━━ Record excerpts ━━
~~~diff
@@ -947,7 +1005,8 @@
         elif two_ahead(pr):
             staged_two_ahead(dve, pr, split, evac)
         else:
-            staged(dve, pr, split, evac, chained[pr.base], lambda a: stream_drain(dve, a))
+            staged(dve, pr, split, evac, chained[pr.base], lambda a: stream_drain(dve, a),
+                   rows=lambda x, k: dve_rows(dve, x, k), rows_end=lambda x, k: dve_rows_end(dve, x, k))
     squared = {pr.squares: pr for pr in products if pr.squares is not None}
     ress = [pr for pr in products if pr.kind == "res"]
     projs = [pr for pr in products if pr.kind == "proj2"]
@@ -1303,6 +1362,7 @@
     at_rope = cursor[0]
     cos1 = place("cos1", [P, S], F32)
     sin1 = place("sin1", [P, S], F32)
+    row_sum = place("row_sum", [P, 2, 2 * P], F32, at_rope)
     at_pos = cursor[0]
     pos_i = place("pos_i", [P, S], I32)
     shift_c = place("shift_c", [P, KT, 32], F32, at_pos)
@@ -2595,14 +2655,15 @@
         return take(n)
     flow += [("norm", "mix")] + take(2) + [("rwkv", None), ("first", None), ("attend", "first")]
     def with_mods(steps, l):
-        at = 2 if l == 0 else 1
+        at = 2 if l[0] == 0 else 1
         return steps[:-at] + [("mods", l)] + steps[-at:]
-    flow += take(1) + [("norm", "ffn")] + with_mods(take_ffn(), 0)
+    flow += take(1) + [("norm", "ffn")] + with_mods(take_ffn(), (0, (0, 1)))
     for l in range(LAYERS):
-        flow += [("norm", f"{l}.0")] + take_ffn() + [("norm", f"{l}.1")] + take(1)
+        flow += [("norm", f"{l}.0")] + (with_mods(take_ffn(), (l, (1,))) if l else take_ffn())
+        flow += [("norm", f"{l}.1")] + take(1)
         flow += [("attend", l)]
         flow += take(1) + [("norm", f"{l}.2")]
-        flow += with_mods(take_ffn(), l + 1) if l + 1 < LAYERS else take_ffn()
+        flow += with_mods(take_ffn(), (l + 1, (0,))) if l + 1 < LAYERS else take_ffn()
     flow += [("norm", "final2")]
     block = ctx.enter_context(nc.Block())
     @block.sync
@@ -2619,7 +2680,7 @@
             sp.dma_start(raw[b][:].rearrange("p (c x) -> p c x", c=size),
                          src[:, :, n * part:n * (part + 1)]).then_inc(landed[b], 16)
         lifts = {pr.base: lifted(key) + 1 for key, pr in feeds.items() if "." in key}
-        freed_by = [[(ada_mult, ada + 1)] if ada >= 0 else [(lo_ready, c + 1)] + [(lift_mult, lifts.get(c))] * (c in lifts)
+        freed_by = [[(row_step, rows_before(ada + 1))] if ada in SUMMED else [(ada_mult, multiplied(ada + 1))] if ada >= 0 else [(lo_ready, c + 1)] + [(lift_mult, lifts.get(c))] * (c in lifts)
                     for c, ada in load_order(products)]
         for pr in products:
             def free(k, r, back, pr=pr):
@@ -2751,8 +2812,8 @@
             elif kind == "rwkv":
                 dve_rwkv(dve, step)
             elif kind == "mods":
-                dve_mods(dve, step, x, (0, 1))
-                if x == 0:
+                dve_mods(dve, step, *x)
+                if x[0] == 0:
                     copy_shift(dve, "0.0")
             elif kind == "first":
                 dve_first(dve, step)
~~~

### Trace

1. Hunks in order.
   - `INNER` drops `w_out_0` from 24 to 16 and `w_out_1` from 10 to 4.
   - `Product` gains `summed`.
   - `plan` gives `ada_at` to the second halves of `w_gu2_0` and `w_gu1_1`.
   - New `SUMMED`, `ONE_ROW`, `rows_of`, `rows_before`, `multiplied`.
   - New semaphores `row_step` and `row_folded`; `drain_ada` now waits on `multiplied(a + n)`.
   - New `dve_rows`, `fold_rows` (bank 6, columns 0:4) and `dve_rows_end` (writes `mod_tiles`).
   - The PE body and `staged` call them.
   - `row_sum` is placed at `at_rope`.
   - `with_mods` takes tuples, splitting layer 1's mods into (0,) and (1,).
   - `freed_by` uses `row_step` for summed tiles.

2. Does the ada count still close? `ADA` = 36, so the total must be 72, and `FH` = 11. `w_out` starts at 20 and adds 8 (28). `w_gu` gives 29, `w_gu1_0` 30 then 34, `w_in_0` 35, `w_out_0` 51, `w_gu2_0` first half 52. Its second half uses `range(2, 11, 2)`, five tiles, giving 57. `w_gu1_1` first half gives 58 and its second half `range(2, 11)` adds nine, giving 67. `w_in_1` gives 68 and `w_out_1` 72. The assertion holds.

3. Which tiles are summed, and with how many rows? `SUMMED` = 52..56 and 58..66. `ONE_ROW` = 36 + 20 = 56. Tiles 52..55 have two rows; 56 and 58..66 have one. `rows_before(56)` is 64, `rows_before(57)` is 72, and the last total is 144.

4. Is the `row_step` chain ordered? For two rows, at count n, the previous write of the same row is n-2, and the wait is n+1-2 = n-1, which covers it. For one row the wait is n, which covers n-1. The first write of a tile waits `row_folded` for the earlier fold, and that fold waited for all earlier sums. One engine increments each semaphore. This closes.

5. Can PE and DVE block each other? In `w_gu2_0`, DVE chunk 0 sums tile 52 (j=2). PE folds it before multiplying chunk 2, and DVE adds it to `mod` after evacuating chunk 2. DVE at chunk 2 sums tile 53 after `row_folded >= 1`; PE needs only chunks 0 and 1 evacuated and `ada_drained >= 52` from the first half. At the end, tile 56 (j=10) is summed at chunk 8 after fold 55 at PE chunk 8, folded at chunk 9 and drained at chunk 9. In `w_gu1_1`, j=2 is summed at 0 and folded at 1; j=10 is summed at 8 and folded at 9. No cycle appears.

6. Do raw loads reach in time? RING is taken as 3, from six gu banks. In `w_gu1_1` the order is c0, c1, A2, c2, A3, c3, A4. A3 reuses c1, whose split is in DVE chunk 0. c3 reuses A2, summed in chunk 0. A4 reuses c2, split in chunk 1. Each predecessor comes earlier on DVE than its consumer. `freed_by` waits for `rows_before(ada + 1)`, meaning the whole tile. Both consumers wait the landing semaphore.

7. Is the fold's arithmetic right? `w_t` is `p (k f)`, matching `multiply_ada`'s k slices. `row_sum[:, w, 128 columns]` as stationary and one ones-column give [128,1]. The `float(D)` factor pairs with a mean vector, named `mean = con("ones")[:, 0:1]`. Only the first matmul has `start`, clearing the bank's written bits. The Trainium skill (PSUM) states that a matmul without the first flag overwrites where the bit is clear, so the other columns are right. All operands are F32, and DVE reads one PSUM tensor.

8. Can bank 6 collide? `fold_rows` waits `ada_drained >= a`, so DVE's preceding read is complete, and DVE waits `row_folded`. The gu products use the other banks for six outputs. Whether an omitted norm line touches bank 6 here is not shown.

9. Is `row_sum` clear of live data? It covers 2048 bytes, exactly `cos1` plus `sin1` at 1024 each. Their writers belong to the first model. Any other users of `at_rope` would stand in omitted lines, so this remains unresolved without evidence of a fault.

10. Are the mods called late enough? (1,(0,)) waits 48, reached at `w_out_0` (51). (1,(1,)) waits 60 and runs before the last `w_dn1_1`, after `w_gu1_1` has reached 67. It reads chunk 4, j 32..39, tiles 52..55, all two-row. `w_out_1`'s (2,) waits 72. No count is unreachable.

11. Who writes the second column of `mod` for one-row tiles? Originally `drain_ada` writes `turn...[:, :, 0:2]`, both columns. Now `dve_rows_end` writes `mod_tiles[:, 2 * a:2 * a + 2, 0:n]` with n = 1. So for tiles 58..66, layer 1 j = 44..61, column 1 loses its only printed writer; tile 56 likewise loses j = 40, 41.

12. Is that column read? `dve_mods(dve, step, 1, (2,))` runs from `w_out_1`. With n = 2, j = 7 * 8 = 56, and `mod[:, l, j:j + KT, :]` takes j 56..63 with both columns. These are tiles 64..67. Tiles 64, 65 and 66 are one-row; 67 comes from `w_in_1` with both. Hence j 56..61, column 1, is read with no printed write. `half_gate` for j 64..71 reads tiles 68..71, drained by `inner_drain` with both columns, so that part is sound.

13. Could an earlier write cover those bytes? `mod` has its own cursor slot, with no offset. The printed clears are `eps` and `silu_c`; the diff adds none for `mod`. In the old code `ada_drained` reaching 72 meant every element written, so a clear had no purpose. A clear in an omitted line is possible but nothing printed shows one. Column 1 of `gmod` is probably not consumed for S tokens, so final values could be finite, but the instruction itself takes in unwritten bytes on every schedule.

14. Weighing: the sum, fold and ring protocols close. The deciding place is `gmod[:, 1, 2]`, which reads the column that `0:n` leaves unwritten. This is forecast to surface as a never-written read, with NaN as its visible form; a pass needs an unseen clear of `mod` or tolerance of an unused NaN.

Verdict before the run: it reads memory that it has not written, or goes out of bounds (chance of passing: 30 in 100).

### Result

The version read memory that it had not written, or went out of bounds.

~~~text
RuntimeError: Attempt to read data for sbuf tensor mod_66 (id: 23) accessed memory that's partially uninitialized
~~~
━━━
━━ Record excerpts ━━
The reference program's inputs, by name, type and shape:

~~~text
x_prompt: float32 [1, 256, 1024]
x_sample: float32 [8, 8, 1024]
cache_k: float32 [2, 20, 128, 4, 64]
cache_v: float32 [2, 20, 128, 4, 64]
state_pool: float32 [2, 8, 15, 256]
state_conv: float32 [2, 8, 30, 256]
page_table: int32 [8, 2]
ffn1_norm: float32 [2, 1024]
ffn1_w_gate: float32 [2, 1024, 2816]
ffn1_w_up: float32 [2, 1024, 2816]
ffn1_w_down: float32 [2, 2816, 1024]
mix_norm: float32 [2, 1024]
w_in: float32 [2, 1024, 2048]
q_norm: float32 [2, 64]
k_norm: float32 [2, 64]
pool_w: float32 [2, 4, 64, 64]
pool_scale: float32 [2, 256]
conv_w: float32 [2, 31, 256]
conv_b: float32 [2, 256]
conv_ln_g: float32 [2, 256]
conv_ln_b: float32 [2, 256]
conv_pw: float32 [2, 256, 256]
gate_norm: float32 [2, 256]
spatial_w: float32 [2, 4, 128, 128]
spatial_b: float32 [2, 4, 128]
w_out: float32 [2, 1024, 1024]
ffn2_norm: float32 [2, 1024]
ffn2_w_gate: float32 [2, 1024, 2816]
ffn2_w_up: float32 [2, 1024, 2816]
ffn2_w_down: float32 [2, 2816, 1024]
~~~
━━━
Task details> Count lines, not occurrences: report how many lines in the entries above include the word "unwritten", as a number alone.

Result for this task> 2